** WORK ORDER **
Using the word "short" as the filter, copy each matching line from the records.

----

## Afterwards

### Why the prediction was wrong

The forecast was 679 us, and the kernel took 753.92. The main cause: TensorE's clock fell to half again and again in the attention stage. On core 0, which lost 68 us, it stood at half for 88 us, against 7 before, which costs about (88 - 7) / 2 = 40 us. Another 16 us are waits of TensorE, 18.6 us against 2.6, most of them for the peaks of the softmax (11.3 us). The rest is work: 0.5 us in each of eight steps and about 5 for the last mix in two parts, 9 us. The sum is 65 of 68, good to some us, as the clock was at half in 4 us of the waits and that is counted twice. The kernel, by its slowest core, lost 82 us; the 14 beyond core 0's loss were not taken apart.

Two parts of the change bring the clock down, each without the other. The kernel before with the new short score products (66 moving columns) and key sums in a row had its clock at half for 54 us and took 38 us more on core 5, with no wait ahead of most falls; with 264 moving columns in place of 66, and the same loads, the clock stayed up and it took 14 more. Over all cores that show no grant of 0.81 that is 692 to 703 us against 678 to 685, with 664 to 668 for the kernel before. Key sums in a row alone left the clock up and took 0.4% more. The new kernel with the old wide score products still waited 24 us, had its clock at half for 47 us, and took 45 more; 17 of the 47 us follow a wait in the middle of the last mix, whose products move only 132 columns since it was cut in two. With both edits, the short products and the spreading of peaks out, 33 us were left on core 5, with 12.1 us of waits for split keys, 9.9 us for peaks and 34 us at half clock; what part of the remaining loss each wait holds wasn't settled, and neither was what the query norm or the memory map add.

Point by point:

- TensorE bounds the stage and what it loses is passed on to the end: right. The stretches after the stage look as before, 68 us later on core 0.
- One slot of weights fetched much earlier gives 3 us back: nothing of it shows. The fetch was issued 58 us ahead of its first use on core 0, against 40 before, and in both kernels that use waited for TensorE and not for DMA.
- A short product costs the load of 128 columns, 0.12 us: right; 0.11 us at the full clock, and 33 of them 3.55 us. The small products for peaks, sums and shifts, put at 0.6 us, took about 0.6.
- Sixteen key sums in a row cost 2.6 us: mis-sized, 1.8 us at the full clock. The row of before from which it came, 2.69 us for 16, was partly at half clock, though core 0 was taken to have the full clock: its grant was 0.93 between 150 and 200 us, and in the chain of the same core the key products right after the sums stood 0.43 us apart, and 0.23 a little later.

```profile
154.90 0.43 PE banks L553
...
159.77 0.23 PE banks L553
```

----

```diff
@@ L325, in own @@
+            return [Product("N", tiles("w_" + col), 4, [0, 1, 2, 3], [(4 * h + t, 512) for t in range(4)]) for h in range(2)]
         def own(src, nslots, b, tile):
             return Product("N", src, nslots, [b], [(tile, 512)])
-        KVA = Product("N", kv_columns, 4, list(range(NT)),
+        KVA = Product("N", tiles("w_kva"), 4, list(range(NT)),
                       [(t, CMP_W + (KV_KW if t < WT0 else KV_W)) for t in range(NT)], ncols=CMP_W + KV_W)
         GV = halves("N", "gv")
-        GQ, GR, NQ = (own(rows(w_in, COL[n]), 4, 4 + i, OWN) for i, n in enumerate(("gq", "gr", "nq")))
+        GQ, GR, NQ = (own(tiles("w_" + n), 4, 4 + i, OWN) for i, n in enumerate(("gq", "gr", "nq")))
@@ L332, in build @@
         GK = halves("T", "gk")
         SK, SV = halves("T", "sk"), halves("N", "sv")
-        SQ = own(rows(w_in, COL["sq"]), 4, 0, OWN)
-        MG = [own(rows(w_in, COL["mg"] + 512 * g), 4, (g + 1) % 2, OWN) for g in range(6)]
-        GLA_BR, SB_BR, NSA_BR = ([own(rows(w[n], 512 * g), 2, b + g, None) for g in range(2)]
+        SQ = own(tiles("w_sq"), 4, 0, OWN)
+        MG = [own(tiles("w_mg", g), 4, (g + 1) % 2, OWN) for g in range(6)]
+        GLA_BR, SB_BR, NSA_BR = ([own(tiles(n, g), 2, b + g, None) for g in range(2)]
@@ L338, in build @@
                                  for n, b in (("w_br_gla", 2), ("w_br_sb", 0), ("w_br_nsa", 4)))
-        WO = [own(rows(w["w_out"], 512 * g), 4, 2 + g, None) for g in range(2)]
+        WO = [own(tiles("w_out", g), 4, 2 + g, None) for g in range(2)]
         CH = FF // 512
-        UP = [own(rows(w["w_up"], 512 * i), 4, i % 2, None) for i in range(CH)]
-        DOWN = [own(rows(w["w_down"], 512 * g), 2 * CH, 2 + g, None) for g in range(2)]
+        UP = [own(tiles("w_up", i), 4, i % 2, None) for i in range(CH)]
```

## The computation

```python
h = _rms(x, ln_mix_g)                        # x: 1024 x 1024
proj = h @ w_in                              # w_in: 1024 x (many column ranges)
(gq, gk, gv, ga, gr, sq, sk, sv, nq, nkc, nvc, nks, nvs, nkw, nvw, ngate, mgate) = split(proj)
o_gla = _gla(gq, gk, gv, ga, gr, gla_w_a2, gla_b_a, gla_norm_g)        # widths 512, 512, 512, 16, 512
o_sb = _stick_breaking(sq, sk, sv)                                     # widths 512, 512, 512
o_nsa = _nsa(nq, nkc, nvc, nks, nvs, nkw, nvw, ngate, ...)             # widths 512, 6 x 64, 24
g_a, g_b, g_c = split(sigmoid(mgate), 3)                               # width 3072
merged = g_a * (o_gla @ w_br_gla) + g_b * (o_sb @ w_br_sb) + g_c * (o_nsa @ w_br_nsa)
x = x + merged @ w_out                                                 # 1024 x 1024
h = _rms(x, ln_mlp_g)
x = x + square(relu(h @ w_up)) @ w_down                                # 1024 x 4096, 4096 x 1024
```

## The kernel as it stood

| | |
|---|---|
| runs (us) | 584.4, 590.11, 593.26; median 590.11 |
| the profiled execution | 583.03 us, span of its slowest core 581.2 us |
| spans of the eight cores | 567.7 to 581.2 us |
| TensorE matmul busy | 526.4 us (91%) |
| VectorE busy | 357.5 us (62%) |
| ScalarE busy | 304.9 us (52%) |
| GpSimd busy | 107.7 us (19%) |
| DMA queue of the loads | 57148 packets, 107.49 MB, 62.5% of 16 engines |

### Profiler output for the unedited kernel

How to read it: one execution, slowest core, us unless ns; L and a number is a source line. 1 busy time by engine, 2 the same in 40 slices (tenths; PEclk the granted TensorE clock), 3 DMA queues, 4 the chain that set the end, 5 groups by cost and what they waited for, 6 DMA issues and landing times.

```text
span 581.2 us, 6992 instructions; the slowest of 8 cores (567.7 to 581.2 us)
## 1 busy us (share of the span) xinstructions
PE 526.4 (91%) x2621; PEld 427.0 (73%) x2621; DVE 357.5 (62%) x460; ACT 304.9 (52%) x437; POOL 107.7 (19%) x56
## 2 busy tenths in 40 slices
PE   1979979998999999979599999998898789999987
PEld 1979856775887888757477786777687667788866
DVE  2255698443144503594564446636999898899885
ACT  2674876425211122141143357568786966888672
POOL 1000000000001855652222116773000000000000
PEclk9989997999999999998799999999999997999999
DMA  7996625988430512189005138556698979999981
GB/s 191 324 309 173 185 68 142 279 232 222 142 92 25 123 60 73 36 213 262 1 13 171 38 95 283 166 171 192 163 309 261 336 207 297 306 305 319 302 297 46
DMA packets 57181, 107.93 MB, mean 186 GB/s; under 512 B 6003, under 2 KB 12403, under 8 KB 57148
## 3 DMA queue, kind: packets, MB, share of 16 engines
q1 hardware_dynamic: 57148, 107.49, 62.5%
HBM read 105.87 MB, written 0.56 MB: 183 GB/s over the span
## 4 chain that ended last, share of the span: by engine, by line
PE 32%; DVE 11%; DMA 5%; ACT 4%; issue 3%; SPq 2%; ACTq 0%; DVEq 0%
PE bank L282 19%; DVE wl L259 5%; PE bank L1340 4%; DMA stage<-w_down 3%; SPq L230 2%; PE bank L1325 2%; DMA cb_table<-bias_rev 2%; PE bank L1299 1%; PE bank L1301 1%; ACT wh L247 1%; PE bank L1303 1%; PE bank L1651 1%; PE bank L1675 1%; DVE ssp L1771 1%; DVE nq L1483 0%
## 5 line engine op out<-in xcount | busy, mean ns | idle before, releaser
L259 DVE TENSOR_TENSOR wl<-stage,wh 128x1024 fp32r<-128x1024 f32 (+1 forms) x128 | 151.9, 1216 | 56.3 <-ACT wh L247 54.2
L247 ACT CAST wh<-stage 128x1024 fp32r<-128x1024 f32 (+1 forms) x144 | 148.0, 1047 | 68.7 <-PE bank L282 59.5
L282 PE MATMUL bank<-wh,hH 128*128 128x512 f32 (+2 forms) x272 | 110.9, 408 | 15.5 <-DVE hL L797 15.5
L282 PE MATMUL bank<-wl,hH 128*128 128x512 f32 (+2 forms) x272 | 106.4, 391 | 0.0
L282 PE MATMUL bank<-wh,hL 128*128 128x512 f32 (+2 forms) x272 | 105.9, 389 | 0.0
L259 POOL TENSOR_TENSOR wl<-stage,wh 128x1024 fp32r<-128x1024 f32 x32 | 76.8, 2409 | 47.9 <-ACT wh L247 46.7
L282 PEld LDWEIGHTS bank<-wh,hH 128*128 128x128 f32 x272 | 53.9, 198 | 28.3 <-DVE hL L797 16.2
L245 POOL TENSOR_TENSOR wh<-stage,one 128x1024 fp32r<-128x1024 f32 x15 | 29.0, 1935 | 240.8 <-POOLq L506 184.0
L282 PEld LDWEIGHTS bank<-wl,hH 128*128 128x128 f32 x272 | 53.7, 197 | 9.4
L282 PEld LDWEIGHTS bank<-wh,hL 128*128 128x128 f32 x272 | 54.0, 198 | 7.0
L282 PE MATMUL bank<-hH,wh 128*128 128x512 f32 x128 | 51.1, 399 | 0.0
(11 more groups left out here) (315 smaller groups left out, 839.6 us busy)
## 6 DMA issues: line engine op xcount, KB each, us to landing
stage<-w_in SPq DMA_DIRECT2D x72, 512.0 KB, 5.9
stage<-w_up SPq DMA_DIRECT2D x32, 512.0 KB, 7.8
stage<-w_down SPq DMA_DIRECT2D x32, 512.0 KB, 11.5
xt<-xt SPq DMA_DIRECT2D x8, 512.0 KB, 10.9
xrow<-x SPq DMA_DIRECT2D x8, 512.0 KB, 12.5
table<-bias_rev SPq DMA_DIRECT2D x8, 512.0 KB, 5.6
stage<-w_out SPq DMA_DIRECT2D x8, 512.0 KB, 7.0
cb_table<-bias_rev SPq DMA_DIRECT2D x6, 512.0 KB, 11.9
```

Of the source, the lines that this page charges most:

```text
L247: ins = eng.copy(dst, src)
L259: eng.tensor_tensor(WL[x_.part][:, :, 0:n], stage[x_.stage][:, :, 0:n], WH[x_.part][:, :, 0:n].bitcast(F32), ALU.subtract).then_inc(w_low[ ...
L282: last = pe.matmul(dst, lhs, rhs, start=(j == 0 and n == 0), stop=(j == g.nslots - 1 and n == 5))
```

----

** THE COMPLETED TASK **
Two parts of the change bring the clock down, each without the other. The kernel before with the new short score products (66 moving columns) and key sums in a row had its clock at half for 54 us and took 38 us more on core 5, with no wait ahead of most falls; with 264 moving columns in place of 66, and the same loads, the clock stayed up and it took 14 more. Over all cores that show no grant of 0.81 that is 692 to 703 us against 678 to 685, with 664 to 668 for the kernel before. Key sums in a row alone left the clock up and took 0.4% more. The new kernel with the old wide score products still waited 24 us, had its clock at half for 47 us, and took 45 more; 17 of the 47 us follow a wait in the middle of the last mix, whose products move only 132 columns since it was cut in two. With both edits, the short products and the spreading of peaks out, 33 us were left on core 5, with 12.1 us of waits for split keys, 9.9 us for peaks and 34 us at half clock; what part of the remaining loss each wait holds wasn't settled, and neither was what the query norm or the memory map add.
- A short product costs the load of 128 columns, 0.12 us: right; 0.11 us at the full clock, and 33 of them 3.55 us. The small products for peaks, sums and shifts, put at 0.6 us, took about 0.6.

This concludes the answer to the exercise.